Saved data entries
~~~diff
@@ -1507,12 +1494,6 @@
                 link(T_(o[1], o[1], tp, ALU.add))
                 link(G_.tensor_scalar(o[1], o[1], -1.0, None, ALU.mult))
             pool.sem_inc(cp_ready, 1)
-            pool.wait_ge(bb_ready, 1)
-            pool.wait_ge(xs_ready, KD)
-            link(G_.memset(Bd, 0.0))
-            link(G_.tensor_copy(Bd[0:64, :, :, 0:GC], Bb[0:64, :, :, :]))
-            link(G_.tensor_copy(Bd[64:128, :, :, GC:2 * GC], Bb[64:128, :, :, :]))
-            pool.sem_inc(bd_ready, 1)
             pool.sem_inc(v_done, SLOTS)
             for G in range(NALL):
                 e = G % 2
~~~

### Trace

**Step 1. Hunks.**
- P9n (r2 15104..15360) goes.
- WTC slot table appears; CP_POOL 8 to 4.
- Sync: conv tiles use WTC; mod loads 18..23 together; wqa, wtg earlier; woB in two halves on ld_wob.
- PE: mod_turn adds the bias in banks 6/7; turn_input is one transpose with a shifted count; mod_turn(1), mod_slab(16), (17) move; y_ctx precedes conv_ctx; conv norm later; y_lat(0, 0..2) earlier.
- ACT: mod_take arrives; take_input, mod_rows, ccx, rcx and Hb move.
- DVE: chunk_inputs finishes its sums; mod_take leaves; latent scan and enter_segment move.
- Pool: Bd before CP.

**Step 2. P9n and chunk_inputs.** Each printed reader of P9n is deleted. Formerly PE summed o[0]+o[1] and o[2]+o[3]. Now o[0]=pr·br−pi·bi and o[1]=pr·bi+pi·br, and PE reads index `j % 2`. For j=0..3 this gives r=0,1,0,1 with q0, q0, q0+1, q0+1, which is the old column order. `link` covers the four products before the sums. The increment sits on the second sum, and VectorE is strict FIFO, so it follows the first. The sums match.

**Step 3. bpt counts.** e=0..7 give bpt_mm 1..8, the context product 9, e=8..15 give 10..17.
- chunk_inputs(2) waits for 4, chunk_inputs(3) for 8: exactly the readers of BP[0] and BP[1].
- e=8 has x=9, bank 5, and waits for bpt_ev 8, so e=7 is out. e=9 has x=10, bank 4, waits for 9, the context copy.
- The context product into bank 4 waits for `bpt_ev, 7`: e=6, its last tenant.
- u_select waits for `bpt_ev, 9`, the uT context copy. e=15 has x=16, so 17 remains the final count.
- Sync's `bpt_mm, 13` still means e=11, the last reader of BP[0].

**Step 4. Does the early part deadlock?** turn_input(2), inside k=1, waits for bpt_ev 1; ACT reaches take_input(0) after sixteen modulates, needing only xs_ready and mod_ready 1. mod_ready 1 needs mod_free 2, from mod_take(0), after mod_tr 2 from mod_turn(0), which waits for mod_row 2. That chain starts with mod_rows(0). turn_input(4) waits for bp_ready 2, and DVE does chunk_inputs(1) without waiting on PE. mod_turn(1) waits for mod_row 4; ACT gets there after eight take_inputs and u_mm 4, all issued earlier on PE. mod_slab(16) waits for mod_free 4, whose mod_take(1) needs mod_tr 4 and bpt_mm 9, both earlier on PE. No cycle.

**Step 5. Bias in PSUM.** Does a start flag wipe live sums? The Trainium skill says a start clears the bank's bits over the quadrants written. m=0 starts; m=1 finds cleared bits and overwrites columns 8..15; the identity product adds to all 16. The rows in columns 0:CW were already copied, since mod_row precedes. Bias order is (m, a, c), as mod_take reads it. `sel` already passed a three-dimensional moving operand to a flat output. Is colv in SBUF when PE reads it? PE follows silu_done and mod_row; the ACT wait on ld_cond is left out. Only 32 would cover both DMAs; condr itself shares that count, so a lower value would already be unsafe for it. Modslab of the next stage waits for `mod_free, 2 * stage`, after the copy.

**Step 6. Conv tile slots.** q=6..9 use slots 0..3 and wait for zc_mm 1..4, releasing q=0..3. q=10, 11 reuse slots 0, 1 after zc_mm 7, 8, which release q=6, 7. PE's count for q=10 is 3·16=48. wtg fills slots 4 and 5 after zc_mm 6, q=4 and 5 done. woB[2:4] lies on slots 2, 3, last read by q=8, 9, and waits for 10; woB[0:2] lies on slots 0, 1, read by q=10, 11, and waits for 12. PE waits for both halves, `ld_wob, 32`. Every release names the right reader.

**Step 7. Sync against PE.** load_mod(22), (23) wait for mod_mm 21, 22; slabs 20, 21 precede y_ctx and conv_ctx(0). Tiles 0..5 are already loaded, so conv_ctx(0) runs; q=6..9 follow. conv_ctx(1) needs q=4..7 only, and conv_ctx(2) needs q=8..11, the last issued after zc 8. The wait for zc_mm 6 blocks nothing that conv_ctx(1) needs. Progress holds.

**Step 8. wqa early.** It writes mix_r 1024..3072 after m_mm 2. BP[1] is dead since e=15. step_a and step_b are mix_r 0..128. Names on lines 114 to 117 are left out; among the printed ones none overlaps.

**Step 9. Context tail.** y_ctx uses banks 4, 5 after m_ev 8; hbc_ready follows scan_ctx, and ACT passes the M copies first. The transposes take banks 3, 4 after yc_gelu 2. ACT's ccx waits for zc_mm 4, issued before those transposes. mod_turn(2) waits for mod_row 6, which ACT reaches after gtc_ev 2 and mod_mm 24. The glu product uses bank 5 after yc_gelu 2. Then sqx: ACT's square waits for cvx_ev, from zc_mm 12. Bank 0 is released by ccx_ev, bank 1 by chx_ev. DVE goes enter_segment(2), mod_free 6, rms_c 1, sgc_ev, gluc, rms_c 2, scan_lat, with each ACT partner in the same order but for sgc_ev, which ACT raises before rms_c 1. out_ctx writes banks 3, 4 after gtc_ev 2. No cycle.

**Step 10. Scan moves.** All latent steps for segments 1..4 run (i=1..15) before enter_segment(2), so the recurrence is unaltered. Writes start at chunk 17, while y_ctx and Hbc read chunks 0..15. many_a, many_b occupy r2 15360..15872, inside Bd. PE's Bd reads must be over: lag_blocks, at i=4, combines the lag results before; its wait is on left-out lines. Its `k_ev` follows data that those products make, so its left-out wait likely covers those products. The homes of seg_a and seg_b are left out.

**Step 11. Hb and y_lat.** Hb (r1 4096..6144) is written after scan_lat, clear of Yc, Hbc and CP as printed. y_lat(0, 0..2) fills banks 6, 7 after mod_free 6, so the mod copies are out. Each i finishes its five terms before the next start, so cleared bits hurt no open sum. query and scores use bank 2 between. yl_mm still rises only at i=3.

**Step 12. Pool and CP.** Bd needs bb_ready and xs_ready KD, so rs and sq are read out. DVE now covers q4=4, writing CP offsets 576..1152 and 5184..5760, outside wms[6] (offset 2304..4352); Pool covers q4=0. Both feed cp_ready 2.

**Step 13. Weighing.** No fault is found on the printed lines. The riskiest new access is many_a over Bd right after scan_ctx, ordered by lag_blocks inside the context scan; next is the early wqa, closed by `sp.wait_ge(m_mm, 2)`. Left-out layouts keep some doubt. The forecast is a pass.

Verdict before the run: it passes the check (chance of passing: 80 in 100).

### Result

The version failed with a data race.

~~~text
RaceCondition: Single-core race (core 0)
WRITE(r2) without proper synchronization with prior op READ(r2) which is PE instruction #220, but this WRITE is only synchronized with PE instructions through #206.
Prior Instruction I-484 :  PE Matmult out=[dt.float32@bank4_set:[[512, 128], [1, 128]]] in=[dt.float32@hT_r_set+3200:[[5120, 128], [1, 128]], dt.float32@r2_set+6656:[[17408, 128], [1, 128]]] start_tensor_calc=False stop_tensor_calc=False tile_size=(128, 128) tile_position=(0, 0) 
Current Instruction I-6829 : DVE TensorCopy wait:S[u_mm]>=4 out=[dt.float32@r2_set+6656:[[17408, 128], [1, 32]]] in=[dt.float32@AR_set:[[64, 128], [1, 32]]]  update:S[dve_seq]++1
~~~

▶ _Assigned task_
Each line of the records that holds the word "still" should be copied out.

▶ _Reply_
- Sync's `bpt_mm, 13` still means e=11, the last reader of BP[0].
**Step 11. Hb and y_lat.** Hb (r1 4096..6144) is written after scan_lat, clear of Yc, Hbc and CP as printed. y_lat(0, 0..2) fills banks 6, 7 after mod_free 6, so the mod copies are out. Each i finishes its five terms before the next start, so cleared bits hurt no open sum. query and scores use bank 2 between. yl_mm still rises only at i=3.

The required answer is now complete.